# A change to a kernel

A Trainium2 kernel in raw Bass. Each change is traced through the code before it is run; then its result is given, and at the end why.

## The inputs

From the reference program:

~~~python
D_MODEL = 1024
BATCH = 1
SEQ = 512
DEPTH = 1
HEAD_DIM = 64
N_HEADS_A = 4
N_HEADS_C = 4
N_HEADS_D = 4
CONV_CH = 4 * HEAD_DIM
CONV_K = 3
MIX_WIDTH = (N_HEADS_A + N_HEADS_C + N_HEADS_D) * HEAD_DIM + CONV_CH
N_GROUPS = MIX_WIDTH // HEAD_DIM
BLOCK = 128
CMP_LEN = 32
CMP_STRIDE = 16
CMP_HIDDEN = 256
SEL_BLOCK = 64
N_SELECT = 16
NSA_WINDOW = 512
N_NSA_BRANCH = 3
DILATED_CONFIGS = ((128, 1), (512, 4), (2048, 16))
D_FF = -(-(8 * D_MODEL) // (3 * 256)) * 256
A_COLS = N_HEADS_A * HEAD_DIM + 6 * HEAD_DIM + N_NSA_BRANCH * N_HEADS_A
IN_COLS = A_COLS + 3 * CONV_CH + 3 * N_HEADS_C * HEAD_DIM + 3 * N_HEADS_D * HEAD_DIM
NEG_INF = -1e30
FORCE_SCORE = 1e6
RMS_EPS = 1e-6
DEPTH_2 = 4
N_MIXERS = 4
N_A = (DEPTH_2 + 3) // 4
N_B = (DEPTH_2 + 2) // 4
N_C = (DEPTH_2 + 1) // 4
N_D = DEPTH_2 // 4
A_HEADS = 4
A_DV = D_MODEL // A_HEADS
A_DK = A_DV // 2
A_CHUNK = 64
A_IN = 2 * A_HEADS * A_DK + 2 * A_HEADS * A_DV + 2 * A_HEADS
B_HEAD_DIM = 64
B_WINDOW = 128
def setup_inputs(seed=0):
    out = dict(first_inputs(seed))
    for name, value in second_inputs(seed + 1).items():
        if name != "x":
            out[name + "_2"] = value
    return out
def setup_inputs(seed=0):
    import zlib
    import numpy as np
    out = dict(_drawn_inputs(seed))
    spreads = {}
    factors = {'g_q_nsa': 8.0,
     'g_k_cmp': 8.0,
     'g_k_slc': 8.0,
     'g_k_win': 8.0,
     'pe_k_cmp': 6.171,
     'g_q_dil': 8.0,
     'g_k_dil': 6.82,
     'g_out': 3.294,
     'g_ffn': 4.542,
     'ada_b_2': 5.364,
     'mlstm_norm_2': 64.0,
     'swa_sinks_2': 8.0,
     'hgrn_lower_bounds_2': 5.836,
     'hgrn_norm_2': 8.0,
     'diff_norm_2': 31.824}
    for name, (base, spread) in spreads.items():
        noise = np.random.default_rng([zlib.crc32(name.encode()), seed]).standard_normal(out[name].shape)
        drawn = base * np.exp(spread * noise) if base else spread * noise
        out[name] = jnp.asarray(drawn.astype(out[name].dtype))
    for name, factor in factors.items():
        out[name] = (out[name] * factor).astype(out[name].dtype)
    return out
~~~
* * * * * * * * *
Activity
Beginning at the first line of the records, give again each line exactly as written, ending with the line that contains "out = dict(_drawn_inputs(seed))".

Answer section
# A change to a kernel

A Trainium2 kernel in raw Bass. Each change is traced through the code before it is run; then its result is given, and at the end why.

## The inputs

From the reference program:

~~~python
D_MODEL = 1024
BATCH = 1
SEQ = 512
DEPTH = 1
HEAD_DIM = 64
N_HEADS_A = 4
N_HEADS_C = 4
N_HEADS_D = 4
CONV_CH = 4 * HEAD_DIM
CONV_K = 3
MIX_WIDTH = (N_HEADS_A + N_HEADS_C + N_HEADS_D) * HEAD_DIM + CONV_CH
N_GROUPS = MIX_WIDTH // HEAD_DIM
BLOCK = 128
CMP_LEN = 32
CMP_STRIDE = 16
CMP_HIDDEN = 256
SEL_BLOCK = 64
N_SELECT = 16
NSA_WINDOW = 512
N_NSA_BRANCH = 3
DILATED_CONFIGS = ((128, 1), (512, 4), (2048, 16))
D_FF = -(-(8 * D_MODEL) // (3 * 256)) * 256
A_COLS = N_HEADS_A * HEAD_DIM + 6 * HEAD_DIM + N_NSA_BRANCH * N_HEADS_A
IN_COLS = A_COLS + 3 * CONV_CH + 3 * N_HEADS_C * HEAD_DIM + 3 * N_HEADS_D * HEAD_DIM
NEG_INF = -1e30
FORCE_SCORE = 1e6
RMS_EPS = 1e-6
DEPTH_2 = 4
N_MIXERS = 4
N_A = (DEPTH_2 + 3) // 4
N_B = (DEPTH_2 + 2) // 4
N_C = (DEPTH_2 + 1) // 4
N_D = DEPTH_2 // 4
A_HEADS = 4
A_DV = D_MODEL // A_HEADS
A_DK = A_DV // 2
A_CHUNK = 64
A_IN = 2 * A_HEADS * A_DK + 2 * A_HEADS * A_DV + 2 * A_HEADS
B_HEAD_DIM = 64
B_WINDOW = 128
def setup_inputs(seed=0):
    out = dict(first_inputs(seed))
    for name, value in second_inputs(seed + 1).items():
        if name != "x":
            out[name + "_2"] = value
    return out
def setup_inputs(seed=0):
    import zlib
    import numpy as np
    out = dict(_drawn_inputs(seed))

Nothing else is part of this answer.